ACTION ITEM.
From the records below, please return each line that holds the word "indices".

Top of TASK INPUT

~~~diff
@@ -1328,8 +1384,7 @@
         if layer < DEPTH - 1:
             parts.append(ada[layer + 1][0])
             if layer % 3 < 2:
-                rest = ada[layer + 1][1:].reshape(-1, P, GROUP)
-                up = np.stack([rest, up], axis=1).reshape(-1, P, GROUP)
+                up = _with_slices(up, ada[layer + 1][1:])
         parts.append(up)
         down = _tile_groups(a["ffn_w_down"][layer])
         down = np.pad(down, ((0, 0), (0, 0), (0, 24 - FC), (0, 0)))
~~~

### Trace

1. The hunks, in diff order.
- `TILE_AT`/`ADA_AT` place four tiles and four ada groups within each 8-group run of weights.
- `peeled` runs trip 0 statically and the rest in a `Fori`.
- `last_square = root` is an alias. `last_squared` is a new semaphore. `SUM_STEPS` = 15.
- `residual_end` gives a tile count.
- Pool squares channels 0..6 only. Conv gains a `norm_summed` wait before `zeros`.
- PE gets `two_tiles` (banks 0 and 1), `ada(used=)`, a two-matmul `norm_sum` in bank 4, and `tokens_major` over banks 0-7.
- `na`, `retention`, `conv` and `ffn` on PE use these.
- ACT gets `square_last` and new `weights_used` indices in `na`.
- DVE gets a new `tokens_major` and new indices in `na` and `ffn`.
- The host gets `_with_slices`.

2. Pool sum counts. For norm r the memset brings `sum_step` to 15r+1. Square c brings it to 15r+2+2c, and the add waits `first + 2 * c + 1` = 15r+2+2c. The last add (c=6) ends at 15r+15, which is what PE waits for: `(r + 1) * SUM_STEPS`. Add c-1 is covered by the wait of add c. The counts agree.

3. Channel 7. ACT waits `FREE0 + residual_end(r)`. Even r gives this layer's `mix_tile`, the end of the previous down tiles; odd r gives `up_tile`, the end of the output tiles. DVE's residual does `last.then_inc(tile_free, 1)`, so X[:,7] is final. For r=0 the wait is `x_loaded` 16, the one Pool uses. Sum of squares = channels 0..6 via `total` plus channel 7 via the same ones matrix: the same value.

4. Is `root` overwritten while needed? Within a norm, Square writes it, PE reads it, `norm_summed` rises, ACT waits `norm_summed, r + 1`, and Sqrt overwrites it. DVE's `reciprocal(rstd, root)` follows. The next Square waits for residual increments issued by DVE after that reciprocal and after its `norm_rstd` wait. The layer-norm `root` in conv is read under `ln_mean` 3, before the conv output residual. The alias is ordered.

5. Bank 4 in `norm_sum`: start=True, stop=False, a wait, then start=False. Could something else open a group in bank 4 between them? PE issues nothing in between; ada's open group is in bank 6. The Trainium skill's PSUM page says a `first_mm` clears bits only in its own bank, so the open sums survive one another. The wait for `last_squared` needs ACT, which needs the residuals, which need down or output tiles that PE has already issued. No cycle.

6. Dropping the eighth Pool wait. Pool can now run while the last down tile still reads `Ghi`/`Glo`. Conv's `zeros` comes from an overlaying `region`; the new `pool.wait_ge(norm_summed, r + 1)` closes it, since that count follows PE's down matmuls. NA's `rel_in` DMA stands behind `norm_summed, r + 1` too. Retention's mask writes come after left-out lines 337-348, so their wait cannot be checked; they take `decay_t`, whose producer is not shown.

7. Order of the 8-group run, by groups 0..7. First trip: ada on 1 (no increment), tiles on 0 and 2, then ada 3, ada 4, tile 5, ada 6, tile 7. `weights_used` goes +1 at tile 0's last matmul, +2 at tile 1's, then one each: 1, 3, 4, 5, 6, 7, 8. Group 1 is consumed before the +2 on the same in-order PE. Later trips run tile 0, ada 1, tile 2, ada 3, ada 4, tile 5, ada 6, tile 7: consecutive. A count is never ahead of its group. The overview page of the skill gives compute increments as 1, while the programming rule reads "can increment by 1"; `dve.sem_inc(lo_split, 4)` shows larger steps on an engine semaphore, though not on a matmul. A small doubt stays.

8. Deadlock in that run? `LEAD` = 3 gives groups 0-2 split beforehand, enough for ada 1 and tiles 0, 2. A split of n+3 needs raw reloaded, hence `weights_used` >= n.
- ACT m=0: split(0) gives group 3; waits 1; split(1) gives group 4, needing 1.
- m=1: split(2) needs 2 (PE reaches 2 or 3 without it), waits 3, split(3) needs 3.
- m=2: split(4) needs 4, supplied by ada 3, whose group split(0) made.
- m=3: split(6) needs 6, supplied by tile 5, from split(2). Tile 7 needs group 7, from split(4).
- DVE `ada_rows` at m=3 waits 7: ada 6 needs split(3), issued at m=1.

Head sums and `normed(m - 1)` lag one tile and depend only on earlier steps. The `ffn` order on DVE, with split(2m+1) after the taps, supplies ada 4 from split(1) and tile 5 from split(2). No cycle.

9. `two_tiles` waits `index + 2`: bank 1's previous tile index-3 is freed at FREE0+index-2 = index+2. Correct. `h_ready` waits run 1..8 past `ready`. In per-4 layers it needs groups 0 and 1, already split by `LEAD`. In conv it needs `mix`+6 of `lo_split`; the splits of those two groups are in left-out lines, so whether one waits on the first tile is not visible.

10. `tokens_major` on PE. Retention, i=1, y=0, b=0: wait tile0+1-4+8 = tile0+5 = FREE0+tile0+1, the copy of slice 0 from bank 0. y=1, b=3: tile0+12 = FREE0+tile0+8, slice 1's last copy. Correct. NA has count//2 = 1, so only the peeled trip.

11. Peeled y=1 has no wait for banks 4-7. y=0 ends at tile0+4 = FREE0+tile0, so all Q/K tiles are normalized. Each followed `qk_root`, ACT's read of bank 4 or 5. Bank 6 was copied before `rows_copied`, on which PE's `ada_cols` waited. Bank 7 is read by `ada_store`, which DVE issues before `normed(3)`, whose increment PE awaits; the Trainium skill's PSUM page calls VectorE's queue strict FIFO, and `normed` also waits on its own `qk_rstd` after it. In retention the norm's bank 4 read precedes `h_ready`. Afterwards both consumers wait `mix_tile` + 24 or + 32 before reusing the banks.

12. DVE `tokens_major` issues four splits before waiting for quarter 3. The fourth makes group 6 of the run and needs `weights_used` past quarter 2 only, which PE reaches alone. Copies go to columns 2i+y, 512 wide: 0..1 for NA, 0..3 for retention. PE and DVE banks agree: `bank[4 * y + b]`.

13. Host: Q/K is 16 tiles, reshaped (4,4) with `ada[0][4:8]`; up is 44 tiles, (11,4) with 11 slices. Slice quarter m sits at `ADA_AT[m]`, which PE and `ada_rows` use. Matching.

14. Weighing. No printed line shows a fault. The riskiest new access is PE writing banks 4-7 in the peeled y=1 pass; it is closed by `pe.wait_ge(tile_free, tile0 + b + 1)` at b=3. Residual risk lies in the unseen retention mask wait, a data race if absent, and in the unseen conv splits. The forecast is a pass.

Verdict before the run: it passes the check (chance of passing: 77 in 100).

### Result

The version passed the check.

Bottom of TASK INPUT

RESULT FOR THIS TASK.
- ACT gets `square_last` and new `weights_used` indices in `na`.
- DVE gets a new `tokens_major` and new indices in `na` and `ffn`.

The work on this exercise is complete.